=== INFORMATION GIVEN ===

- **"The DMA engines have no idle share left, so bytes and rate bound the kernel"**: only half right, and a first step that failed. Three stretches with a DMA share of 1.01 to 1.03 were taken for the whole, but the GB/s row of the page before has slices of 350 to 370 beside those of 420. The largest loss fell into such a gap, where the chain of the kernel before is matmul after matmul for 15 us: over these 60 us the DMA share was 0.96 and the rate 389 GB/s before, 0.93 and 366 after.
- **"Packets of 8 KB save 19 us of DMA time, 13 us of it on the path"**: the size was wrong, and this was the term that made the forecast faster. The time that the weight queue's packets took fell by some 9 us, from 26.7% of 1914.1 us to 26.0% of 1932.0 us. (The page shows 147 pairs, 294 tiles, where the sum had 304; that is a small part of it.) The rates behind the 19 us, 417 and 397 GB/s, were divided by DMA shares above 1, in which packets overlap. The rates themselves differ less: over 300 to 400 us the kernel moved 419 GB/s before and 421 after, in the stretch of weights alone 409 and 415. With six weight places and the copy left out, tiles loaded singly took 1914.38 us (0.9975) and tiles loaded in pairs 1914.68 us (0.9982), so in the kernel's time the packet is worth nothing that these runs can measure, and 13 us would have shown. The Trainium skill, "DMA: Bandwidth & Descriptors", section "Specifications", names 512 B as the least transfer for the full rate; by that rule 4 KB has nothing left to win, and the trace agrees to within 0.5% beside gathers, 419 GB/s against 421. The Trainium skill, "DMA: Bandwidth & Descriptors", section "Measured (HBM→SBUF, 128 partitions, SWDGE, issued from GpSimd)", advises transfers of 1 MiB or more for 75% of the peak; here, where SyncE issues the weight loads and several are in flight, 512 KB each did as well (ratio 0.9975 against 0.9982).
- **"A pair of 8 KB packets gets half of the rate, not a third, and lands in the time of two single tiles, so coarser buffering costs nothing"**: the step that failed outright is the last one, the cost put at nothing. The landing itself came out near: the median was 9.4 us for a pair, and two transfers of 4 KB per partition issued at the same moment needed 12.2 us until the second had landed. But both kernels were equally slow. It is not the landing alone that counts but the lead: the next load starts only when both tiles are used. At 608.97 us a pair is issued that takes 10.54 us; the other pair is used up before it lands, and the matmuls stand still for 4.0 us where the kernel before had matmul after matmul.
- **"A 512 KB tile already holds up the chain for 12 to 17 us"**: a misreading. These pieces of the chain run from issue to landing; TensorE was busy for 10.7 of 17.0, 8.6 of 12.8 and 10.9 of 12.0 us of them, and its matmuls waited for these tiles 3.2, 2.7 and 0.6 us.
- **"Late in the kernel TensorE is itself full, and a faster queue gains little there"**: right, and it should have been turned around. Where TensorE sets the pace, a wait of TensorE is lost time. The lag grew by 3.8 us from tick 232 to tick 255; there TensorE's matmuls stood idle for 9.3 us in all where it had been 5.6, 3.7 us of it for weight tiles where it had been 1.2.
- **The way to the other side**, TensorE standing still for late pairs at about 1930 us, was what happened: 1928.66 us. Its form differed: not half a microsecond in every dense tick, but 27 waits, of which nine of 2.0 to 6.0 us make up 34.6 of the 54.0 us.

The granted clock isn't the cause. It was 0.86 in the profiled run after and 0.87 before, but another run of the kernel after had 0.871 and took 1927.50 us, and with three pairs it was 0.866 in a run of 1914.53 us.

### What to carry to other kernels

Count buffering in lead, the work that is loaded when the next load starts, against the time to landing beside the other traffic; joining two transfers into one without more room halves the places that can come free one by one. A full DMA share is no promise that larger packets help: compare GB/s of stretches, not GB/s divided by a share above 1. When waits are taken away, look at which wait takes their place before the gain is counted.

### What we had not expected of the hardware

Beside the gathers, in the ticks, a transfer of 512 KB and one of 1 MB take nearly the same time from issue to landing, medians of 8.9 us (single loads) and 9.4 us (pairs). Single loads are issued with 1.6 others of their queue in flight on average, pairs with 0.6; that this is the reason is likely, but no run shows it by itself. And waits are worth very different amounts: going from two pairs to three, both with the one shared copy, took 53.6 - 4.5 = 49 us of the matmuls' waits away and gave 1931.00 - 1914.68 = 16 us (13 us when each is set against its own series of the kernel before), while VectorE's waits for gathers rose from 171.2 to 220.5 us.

===
=== INFORMATION GIVEN ===

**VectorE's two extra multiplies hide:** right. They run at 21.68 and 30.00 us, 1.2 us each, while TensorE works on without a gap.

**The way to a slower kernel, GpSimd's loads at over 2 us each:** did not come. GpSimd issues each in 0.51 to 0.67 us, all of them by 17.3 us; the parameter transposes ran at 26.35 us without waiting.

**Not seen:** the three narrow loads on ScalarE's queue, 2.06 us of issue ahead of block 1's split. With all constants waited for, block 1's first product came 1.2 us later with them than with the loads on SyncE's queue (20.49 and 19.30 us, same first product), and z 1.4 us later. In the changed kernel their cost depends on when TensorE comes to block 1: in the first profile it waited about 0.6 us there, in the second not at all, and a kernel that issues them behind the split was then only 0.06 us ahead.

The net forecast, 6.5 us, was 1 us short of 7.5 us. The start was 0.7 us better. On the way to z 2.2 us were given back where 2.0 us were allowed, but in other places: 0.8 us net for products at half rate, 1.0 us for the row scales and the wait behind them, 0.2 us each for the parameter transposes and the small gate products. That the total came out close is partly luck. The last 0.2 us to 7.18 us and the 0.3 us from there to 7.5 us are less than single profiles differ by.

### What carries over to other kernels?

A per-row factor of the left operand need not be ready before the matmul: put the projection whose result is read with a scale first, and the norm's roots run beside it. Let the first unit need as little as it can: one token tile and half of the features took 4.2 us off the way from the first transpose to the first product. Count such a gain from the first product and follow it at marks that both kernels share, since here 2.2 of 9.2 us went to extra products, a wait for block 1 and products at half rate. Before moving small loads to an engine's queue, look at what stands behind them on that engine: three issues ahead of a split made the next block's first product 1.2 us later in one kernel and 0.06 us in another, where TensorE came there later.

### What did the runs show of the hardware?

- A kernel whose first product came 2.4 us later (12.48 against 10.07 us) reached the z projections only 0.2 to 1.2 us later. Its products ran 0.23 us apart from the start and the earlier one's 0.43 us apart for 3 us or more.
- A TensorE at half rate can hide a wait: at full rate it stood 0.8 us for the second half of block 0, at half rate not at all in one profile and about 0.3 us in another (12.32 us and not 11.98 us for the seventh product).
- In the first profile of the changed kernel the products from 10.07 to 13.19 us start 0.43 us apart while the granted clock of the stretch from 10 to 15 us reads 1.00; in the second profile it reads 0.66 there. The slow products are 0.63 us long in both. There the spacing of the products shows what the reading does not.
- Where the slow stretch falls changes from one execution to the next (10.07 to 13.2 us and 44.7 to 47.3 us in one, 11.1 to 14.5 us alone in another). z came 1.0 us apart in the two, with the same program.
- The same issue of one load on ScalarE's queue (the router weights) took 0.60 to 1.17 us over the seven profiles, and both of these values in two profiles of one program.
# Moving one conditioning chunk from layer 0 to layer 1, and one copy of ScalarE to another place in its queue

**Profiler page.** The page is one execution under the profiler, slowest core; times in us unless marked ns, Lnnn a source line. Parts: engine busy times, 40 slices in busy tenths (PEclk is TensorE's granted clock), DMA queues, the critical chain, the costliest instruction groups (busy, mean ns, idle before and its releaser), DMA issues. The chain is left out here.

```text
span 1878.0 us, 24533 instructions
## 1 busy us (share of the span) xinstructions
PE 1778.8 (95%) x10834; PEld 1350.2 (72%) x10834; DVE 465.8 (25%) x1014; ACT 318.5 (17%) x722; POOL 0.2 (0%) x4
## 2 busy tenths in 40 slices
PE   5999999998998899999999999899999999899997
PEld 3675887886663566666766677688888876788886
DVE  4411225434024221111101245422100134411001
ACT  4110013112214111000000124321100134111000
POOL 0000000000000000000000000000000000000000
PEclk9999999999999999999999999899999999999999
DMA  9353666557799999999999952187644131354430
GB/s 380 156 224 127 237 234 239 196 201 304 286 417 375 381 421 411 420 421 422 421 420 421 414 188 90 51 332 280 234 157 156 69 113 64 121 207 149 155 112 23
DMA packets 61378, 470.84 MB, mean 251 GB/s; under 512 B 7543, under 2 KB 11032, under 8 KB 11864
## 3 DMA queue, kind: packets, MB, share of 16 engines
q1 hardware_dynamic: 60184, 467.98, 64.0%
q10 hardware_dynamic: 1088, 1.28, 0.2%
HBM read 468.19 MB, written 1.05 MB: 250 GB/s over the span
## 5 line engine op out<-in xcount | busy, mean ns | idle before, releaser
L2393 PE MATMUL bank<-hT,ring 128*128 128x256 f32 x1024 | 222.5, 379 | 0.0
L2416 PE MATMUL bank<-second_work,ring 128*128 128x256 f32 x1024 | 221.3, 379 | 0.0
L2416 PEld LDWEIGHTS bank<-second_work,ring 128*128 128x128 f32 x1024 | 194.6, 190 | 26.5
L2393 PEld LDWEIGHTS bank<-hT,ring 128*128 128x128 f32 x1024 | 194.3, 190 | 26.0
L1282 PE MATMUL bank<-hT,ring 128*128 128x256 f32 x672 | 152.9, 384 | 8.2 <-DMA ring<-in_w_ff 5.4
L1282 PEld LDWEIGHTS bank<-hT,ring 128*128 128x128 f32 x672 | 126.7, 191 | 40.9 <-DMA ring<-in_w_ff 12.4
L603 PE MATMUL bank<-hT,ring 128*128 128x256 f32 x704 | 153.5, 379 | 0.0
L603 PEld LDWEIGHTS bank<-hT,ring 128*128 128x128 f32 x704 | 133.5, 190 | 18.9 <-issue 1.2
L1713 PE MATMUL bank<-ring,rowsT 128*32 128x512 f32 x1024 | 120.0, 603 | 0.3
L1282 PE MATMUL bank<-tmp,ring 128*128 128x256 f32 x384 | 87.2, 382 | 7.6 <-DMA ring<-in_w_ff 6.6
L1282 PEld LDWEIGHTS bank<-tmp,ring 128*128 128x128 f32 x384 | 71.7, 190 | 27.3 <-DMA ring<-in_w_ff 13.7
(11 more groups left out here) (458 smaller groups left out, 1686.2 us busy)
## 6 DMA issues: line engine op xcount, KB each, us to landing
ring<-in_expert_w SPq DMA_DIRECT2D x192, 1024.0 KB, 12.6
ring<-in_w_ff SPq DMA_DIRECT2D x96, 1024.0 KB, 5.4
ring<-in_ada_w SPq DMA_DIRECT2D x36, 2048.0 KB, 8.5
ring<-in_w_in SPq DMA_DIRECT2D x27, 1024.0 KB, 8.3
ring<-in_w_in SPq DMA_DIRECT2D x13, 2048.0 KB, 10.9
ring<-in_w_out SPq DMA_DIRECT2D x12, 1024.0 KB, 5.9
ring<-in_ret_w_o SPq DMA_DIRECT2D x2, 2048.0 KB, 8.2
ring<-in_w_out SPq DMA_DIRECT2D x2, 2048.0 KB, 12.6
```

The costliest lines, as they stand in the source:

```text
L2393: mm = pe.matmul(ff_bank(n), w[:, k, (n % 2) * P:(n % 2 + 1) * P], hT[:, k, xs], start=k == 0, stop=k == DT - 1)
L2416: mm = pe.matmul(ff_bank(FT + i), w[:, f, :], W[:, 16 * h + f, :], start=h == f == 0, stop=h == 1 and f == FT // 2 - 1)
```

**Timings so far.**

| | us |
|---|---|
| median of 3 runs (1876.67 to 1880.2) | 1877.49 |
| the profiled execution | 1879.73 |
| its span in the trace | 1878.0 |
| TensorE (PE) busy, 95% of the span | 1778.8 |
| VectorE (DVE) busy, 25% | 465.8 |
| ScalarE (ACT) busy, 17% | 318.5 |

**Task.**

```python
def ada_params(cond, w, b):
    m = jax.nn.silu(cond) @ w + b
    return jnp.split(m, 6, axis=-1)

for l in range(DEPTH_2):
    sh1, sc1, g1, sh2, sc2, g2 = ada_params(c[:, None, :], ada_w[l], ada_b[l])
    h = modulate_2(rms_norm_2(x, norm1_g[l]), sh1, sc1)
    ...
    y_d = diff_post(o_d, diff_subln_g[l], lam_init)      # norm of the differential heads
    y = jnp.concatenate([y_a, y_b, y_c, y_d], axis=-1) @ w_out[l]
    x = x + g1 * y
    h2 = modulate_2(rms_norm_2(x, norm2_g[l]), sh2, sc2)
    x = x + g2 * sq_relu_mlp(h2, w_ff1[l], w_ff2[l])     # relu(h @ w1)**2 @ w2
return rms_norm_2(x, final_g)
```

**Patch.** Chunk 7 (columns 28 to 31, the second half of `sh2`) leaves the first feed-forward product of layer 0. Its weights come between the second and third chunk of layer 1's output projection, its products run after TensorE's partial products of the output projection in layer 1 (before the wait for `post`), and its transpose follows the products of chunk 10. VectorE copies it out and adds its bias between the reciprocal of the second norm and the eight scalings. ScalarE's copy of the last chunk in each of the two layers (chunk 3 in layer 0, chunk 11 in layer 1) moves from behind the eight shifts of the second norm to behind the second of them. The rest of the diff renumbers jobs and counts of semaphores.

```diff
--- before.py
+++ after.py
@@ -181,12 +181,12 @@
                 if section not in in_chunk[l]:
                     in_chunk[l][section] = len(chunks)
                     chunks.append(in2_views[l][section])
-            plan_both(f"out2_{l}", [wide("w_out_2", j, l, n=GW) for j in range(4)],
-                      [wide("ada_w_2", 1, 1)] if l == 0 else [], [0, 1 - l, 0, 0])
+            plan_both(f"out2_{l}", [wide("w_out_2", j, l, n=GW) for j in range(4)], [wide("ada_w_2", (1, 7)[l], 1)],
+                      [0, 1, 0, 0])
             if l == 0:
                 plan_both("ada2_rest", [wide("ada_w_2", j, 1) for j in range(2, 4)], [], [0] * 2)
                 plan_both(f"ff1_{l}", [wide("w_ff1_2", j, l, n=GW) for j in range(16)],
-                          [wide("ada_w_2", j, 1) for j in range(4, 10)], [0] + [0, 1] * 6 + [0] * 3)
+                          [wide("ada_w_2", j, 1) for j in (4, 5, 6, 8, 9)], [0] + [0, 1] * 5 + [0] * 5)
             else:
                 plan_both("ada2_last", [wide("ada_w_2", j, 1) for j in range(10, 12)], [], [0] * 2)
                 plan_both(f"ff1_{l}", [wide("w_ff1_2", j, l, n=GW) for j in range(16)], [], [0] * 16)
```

===

From the records above, copy each line where the word "apart" can be found.

- A kernel whose first product came 2.4 us later (12.48 against 10.07 us) reached the z projections only 0.2 to 1.2 us later. Its products ran 0.23 us apart from the start and the earlier one's 0.43 us apart for 3 us or more.
- In the first profile of the changed kernel the products from 10.07 to 13.19 us start 0.43 us apart while the granted clock of the stretch from 10 to 15 us reads 1.00; in the second profile it reads 0.66 there. The slow products are 0.63 us long in both. There the spacing of the products shows what the reading does not.
- Where the slow stretch falls changes from one execution to the next (10.07 to 13.2 us and 44.7 to 47.3 us in one, 11.1 to 14.5 us alone in another). z came 1.0 us apart in the two, with the same program.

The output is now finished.